For the records below, print every one exactly, with nothing dropped.

= Beginning of Section =

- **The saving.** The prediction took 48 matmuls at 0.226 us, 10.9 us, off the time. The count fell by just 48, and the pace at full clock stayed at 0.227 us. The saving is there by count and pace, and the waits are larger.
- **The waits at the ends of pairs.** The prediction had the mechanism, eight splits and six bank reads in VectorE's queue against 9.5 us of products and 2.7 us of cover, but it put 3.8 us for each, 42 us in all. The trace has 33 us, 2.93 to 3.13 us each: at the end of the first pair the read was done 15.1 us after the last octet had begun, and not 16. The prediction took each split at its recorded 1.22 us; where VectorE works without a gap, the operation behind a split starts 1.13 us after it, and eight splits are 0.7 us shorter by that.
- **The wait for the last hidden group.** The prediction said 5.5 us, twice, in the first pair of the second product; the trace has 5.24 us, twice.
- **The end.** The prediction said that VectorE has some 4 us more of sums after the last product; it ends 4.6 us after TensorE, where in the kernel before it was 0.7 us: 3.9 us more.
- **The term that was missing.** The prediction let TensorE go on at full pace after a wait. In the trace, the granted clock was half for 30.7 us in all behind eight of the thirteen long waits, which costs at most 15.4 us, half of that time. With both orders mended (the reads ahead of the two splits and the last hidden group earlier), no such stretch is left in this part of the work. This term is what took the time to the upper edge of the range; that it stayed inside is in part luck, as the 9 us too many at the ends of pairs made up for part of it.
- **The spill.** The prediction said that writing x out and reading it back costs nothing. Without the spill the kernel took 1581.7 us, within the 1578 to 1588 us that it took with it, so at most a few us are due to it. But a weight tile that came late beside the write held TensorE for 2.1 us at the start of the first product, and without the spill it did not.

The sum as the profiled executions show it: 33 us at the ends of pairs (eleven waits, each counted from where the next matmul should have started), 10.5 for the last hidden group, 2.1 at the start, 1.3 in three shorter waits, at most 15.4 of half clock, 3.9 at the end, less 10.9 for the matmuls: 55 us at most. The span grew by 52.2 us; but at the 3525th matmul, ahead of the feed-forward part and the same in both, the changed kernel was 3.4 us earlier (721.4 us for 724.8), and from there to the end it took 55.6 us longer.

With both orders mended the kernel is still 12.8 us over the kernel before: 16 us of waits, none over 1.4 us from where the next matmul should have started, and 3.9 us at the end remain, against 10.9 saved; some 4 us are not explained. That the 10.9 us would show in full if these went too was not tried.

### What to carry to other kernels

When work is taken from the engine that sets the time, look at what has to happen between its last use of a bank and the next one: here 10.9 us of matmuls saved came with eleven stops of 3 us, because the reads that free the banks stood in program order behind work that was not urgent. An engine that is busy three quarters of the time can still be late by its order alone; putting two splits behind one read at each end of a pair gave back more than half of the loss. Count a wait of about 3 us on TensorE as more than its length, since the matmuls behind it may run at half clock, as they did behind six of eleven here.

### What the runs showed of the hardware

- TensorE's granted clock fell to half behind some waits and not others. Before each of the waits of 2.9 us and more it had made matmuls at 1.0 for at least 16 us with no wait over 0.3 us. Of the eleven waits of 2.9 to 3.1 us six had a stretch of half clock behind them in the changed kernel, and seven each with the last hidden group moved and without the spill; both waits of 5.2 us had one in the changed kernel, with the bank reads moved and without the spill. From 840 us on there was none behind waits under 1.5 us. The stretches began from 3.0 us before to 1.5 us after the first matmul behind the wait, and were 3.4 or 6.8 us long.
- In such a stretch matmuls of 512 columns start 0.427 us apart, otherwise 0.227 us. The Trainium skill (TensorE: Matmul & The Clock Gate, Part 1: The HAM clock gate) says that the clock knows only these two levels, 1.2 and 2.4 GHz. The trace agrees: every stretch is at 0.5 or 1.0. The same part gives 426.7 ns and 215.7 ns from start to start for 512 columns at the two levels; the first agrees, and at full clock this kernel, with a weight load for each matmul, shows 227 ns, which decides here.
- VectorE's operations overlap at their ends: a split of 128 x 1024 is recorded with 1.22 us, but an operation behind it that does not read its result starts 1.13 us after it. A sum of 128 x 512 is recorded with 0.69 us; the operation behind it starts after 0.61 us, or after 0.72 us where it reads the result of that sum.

= End of Section =

- [TASK OUTPUT]
- **The saving.** The prediction took 48 matmuls at 0.226 us, 10.9 us, off the time. The count fell by just 48, and the pace at full clock stayed at 0.227 us. The saving is there by count and pace, and the waits are larger.
- **The waits at the ends of pairs.** The prediction had the mechanism, eight splits and six bank reads in VectorE's queue against 9.5 us of products and 2.7 us of cover, but it put 3.8 us for each, 42 us in all. The trace has 33 us, 2.93 to 3.13 us each: at the end of the first pair the read was done 15.1 us after the last octet had begun, and not 16. The prediction took each split at its recorded 1.22 us; where VectorE works without a gap, the operation behind a split starts 1.13 us after it, and eight splits are 0.7 us shorter by that.
- **The wait for the last hidden group.** The prediction said 5.5 us, twice, in the first pair of the second product; the trace has 5.24 us, twice.
- **The end.** The prediction said that VectorE has some 4 us more of sums after the last product; it ends 4.6 us after TensorE, where in the kernel before it was 0.7 us: 3.9 us more.
- **The term that was missing.** The prediction let TensorE go on at full pace after a wait. In the trace, the granted clock was half for 30.7 us in all behind eight of the thirteen long waits, which costs at most 15.4 us, half of that time. With both orders mended (the reads ahead of the two splits and the last hidden group earlier), no such stretch is left in this part of the work. This term is what took the time to the upper edge of the range; that it stayed inside is in part luck, as the 9 us too many at the ends of pairs made up for part of it.
- **The spill.** The prediction said that writing x out and reading it back costs nothing. Without the spill the kernel took 1581.7 us, within the 1578 to 1588 us that it took with it, so at most a few us are due to it. But a weight tile that came late beside the write held TensorE for 2.1 us at the start of the first product, and without the spill it did not.

The sum as the profiled executions show it: 33 us at the ends of pairs (eleven waits, each counted from where the next matmul should have started), 10.5 for the last hidden group, 2.1 at the start, 1.3 in three shorter waits, at most 15.4 of half clock, 3.9 at the end, less 10.9 for the matmuls: 55 us at most. The span grew by 52.2 us; but at the 3525th matmul, ahead of the feed-forward part and the same in both, the changed kernel was 3.4 us earlier (721.4 us for 724.8), and from there to the end it took 55.6 us longer.

With both orders mended the kernel is still 12.8 us over the kernel before: 16 us of waits, none over 1.4 us from where the next matmul should have started, and 3.9 us at the end remain, against 10.9 saved; some 4 us are not explained. That the 10.9 us would show in full if these went too was not tried.

### What to carry to other kernels

When work is taken from the engine that sets the time, look at what has to happen between its last use of a bank and the next one: here 10.9 us of matmuls saved came with eleven stops of 3 us, because the reads that free the banks stood in program order behind work that was not urgent. An engine that is busy three quarters of the time can still be late by its order alone; putting two splits behind one read at each end of a pair gave back more than half of the loss. Count a wait of about 3 us on TensorE as more than its length, since the matmuls behind it may run at half clock, as they did behind six of eleven here.

### What the runs showed of the hardware

- TensorE's granted clock fell to half behind some waits and not others. Before each of the waits of 2.9 us and more it had made matmuls at 1.0 for at least 16 us with no wait over 0.3 us. Of the eleven waits of 2.9 to 3.1 us six had a stretch of half clock behind them in the changed kernel, and seven each with the last hidden group moved and without the spill; both waits of 5.2 us had one in the changed kernel, with the bank reads moved and without the spill. From 840 us on there was none behind waits under 1.5 us. The stretches began from 3.0 us before to 1.5 us after the first matmul behind the wait, and were 3.4 or 6.8 us long.
- In such a stretch matmuls of 512 columns start 0.427 us apart, otherwise 0.227 us. The Trainium skill (TensorE: Matmul & The Clock Gate, Part 1: The HAM clock gate) says that the clock knows only these two levels, 1.2 and 2.4 GHz. The trace agrees: every stretch is at 0.5 or 1.0. The same part gives 426.7 ns and 215.7 ns from start to start for 512 columns at the two levels; the first agrees, and at full clock this kernel, with a weight load for each matmul, shows 227 ns, which decides here.
- VectorE's operations overlap at their ends: a split of 128 x 1024 is recorded with 1.22 us, but an operation behind it that does not read its result starts 1.13 us after it. A sum of 128 x 512 is recorded with 0.69 us; the operation behind it starts after 0.61 us, or after 0.72 us where it reads the result of that sum.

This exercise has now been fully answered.